__How to complete this task__
Print exactly what the entries say, line by line, from the first line down to the one with "# ... lines 50 to 55 left out", inclusive.
|---|
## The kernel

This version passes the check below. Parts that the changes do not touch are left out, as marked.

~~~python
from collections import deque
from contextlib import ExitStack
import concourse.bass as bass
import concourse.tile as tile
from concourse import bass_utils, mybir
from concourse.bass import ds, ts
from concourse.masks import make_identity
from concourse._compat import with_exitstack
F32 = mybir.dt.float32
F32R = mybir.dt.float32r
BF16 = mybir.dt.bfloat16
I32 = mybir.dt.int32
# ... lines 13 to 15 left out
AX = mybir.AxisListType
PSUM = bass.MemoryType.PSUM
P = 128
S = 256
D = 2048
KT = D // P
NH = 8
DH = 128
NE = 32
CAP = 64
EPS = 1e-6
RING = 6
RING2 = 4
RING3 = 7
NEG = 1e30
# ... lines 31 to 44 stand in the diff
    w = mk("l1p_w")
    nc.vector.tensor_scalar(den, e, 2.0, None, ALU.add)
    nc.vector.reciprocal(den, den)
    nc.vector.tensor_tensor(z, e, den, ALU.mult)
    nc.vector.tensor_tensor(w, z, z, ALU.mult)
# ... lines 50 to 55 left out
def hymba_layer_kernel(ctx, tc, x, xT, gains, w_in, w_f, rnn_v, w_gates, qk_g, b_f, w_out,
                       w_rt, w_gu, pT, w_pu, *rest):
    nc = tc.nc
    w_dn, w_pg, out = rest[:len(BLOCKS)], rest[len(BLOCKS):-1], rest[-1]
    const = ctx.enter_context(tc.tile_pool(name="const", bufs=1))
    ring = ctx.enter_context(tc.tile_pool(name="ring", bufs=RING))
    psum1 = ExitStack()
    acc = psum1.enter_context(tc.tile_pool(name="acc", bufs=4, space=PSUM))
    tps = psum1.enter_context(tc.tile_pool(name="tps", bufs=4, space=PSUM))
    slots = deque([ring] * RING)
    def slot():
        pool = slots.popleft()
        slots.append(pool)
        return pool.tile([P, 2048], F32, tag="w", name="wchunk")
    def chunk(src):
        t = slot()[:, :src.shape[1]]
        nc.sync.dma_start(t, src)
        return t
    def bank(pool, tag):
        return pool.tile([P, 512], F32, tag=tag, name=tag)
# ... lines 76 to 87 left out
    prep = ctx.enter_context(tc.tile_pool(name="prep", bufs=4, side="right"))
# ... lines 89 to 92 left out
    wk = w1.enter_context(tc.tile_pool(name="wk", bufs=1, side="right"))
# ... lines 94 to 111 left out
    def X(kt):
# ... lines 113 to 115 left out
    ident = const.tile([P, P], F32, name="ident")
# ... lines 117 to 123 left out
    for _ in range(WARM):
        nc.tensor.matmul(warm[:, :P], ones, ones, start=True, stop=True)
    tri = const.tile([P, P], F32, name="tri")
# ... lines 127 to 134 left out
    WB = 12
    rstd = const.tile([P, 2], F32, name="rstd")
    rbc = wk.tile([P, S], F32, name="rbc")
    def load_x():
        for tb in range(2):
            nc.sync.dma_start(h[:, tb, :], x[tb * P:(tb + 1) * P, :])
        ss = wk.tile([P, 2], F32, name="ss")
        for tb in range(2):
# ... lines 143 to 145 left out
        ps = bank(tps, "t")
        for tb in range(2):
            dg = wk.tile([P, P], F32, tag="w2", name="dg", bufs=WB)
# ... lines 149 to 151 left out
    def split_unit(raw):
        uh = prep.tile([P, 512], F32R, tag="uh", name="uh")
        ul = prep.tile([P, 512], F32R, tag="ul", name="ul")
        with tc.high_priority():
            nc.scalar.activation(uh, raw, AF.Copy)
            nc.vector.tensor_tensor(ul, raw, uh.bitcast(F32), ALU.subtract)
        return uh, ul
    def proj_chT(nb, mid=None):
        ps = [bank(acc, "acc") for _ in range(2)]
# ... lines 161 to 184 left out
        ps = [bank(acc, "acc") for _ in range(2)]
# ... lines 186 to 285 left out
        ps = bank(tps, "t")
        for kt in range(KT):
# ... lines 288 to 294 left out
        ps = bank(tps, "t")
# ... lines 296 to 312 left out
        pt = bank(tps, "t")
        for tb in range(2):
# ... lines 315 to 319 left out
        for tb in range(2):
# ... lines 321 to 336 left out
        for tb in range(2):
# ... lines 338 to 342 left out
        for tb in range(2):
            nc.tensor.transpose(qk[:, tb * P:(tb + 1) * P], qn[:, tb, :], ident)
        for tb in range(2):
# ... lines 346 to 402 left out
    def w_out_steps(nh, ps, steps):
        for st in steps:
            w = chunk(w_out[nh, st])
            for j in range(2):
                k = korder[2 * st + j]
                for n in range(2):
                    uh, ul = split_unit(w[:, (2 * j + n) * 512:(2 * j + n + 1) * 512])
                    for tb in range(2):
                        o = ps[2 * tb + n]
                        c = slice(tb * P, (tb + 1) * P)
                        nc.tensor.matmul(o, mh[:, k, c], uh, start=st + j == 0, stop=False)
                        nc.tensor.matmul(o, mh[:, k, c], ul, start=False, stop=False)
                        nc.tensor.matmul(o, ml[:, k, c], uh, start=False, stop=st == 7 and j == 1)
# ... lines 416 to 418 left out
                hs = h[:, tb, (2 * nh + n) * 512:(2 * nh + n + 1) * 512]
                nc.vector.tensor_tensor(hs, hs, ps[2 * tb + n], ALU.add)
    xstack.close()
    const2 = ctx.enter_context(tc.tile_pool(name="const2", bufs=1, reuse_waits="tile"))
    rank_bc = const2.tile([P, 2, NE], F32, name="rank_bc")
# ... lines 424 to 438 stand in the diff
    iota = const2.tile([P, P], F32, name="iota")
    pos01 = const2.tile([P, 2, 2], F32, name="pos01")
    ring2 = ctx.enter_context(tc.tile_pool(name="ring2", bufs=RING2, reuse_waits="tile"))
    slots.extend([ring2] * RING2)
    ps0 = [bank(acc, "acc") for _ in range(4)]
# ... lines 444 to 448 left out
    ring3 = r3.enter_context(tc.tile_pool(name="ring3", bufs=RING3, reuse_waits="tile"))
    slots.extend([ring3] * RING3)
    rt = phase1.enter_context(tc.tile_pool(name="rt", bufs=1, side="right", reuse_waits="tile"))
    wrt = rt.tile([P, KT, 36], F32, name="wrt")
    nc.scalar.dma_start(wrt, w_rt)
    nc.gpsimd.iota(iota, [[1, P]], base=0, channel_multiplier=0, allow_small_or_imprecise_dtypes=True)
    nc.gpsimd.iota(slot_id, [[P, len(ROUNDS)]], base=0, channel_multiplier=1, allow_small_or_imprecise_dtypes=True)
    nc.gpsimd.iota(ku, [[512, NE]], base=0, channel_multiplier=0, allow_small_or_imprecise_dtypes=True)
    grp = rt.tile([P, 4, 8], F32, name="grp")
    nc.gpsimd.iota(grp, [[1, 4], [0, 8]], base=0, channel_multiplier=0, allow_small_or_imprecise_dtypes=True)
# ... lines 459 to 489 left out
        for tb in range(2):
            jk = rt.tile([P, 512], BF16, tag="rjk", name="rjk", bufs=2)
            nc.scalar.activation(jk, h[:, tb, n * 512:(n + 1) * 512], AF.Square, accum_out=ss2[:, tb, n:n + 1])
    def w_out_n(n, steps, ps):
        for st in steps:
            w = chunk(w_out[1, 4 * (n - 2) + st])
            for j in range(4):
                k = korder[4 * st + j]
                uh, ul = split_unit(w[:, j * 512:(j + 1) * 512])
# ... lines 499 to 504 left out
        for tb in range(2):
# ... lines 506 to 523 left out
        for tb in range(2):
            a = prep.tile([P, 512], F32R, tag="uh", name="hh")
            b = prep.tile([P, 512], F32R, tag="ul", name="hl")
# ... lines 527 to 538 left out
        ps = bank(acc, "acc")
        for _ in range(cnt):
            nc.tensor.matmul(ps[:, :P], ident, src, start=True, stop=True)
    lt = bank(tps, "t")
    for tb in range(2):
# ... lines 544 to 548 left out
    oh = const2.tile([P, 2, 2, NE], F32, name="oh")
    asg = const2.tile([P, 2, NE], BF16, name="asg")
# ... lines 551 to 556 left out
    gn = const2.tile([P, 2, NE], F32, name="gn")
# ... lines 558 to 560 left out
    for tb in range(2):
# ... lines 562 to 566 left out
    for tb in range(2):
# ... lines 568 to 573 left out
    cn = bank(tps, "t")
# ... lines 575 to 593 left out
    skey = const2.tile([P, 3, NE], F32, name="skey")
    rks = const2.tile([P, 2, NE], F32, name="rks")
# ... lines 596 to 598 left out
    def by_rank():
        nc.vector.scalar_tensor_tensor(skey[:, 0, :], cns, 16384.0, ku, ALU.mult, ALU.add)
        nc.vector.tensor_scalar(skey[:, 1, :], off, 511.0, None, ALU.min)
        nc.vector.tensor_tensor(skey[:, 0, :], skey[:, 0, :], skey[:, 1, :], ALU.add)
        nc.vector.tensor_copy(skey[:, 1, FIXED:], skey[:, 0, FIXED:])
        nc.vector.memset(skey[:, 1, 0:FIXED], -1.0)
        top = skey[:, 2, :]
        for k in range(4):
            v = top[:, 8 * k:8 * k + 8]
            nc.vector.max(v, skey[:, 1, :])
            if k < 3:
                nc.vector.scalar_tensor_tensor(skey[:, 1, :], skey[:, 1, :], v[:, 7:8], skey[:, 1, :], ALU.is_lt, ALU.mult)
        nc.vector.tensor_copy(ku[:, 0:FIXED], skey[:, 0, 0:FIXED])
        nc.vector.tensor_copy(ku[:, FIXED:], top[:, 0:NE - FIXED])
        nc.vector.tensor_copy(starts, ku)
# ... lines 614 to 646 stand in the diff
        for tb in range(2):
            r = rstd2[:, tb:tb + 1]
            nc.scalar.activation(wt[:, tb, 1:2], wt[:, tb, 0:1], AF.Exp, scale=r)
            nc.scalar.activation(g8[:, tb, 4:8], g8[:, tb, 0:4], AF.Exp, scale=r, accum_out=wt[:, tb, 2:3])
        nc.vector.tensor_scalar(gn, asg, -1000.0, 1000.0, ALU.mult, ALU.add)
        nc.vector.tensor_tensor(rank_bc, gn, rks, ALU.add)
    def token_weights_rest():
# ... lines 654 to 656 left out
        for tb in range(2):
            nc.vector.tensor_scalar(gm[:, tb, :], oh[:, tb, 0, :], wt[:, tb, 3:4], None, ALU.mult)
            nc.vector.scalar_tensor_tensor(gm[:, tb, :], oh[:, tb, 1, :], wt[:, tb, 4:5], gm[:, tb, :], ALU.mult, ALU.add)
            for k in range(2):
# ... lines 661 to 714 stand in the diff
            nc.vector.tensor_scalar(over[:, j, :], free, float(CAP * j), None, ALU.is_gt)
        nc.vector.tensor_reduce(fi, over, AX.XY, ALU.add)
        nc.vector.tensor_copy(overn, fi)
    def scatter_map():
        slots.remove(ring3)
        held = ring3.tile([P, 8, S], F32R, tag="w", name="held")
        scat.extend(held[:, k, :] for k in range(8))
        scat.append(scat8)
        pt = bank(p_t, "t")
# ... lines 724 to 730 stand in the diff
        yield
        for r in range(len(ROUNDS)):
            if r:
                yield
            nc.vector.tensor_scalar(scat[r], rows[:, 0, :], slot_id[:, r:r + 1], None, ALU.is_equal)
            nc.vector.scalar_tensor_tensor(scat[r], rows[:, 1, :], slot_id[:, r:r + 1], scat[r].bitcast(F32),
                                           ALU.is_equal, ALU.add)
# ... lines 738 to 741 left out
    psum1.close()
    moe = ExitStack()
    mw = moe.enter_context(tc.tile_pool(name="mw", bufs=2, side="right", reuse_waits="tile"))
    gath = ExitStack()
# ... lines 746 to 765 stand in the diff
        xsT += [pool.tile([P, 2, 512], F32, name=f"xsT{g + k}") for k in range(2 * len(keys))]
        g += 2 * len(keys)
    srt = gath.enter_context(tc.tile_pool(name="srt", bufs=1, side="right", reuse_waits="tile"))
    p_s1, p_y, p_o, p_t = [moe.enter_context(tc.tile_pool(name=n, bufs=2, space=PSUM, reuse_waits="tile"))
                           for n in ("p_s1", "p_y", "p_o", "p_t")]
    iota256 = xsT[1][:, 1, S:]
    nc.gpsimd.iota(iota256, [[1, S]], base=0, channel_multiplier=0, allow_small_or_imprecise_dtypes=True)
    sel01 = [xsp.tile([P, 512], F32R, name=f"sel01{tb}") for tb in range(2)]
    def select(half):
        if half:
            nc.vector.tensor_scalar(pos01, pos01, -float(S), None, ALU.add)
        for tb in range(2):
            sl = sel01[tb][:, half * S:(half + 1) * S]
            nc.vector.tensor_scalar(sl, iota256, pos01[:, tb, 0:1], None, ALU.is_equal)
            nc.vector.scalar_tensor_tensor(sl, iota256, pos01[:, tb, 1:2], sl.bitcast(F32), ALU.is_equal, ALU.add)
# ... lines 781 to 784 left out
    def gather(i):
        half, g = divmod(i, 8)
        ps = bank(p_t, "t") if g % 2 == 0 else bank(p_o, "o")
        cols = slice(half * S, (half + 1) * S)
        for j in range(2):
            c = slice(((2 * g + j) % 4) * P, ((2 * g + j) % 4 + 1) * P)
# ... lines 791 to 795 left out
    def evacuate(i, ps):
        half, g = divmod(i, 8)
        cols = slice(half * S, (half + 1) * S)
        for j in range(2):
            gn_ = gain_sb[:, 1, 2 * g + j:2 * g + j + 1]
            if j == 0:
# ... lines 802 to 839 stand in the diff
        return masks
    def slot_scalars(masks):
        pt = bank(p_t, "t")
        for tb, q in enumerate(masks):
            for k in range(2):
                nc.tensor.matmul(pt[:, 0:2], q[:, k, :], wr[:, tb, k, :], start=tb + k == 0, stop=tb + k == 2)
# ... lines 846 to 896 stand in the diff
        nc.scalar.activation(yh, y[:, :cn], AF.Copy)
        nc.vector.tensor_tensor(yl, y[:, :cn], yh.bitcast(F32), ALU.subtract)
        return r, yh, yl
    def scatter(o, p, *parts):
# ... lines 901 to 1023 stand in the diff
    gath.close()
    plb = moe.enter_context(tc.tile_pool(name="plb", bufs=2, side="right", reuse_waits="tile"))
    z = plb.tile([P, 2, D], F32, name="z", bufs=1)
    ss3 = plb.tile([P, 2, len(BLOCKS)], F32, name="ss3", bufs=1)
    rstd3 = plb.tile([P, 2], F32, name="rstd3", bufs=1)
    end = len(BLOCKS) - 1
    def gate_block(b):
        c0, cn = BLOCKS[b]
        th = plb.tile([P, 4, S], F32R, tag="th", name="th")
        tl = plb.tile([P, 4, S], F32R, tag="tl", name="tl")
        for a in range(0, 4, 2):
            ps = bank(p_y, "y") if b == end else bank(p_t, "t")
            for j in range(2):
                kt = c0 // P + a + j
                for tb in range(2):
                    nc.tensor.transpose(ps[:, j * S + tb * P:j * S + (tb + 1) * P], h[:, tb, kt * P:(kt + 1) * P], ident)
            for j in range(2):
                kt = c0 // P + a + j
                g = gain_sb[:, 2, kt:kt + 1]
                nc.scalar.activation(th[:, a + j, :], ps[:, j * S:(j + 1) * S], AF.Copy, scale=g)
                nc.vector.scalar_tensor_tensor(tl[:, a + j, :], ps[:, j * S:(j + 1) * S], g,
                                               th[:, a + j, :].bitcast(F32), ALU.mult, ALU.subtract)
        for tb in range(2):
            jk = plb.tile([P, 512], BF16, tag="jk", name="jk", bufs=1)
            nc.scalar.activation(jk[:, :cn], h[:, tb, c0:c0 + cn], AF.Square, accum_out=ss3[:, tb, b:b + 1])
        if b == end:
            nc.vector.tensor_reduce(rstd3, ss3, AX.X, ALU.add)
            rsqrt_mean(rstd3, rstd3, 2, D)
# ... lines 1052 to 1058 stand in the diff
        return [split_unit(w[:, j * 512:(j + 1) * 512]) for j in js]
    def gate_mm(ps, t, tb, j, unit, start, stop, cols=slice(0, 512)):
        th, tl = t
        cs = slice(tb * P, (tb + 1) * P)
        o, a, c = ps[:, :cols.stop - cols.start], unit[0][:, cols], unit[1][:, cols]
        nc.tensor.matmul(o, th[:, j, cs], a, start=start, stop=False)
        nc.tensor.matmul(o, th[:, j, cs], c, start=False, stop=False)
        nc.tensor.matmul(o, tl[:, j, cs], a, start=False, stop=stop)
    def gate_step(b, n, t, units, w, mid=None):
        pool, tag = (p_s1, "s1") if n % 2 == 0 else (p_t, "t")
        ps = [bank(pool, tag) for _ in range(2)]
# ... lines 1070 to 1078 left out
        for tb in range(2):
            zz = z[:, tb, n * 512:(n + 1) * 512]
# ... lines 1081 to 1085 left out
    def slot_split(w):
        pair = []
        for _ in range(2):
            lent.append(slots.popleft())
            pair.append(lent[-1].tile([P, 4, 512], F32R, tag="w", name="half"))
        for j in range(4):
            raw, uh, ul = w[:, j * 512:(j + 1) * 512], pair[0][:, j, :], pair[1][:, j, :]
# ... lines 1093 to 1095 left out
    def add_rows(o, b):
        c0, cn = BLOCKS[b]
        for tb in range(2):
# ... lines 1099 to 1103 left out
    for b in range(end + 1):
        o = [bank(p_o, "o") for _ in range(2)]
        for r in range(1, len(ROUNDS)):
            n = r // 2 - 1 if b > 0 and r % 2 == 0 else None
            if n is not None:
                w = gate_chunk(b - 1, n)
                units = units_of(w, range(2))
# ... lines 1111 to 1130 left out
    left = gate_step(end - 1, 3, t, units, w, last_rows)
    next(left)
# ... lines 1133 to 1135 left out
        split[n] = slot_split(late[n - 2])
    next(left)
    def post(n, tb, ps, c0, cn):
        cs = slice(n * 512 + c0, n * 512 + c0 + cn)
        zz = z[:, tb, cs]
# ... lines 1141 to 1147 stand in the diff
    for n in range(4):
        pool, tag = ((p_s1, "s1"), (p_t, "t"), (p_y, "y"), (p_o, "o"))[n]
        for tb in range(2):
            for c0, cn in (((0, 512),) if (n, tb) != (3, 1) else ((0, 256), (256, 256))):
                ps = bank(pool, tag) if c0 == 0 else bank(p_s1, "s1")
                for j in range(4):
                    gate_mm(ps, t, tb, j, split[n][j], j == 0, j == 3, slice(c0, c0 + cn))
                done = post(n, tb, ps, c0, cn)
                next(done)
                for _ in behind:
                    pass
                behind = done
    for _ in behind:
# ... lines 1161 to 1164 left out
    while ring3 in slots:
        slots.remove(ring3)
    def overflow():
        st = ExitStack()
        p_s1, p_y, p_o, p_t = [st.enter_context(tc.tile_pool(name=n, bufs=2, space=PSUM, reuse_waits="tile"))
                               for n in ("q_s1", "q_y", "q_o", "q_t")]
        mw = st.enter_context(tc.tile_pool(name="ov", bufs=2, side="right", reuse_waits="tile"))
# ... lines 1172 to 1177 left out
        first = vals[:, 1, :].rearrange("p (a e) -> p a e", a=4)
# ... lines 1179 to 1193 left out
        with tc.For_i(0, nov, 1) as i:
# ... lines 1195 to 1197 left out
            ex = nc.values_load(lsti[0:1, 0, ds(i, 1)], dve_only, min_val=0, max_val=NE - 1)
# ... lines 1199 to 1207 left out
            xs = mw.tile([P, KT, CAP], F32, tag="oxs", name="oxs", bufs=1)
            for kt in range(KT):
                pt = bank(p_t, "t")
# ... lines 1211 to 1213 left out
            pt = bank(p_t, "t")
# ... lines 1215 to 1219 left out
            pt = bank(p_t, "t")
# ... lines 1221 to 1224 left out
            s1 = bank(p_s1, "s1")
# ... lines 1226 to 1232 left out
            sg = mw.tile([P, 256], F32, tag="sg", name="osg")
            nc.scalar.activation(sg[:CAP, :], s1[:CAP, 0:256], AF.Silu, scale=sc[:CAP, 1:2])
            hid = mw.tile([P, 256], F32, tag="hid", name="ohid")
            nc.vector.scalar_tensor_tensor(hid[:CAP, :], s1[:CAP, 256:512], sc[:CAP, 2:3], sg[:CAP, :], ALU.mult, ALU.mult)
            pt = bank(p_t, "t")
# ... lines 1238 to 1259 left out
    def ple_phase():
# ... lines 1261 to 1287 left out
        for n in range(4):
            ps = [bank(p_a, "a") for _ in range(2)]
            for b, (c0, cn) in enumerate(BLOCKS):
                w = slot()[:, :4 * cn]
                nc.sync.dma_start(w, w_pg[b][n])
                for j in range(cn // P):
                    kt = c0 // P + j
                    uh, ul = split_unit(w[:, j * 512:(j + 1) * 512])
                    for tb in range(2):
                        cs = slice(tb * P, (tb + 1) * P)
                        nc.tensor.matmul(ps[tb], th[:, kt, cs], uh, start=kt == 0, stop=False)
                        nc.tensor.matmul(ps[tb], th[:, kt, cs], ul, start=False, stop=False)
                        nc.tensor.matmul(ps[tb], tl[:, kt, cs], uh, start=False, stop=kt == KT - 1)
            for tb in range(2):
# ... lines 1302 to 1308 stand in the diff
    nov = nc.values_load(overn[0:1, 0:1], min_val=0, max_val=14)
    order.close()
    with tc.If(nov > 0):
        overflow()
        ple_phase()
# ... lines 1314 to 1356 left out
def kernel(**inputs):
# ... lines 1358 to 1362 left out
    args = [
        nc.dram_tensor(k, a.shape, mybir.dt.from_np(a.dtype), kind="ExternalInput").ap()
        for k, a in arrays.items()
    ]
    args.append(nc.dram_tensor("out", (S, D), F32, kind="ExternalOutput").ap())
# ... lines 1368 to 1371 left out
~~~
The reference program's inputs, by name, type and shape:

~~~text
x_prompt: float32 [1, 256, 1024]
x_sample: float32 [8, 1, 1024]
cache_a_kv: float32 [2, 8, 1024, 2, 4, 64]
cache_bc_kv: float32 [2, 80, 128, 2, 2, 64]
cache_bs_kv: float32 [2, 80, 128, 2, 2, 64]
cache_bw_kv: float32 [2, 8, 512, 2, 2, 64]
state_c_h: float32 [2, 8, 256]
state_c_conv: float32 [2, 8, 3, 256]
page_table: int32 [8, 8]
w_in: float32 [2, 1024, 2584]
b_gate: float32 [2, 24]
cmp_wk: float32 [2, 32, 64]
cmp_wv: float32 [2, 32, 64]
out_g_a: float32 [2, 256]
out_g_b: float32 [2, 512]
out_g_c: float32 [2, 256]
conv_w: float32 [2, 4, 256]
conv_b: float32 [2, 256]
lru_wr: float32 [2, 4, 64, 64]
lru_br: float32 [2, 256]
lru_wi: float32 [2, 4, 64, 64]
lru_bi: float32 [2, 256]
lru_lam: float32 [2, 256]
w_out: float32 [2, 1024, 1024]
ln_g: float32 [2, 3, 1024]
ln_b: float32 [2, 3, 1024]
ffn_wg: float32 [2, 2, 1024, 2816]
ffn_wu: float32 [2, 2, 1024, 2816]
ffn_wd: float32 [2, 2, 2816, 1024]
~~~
|---|
__Solution for this problem__
## The kernel

This version passes the check below. Parts that the changes do not touch are left out, as marked.

~~~python
from collections import deque
from contextlib import ExitStack
import concourse.bass as bass
import concourse.tile as tile
from concourse import bass_utils, mybir
from concourse.bass import ds, ts
from concourse.masks import make_identity
from concourse._compat import with_exitstack
F32 = mybir.dt.float32
F32R = mybir.dt.float32r
BF16 = mybir.dt.bfloat16
I32 = mybir.dt.int32
# ... lines 13 to 15 left out
AX = mybir.AxisListType
PSUM = bass.MemoryType.PSUM
P = 128
S = 256
D = 2048
KT = D // P
NH = 8
DH = 128
NE = 32
CAP = 64
EPS = 1e-6
RING = 6
RING2 = 4
RING3 = 7
NEG = 1e30
# ... lines 31 to 44 stand in the diff
    w = mk("l1p_w")
    nc.vector.tensor_scalar(den, e, 2.0, None, ALU.add)
    nc.vector.reciprocal(den, den)
    nc.vector.tensor_tensor(z, e, den, ALU.mult)
    nc.vector.tensor_tensor(w, z, z, ALU.mult)
# ... lines 50 to 55 left out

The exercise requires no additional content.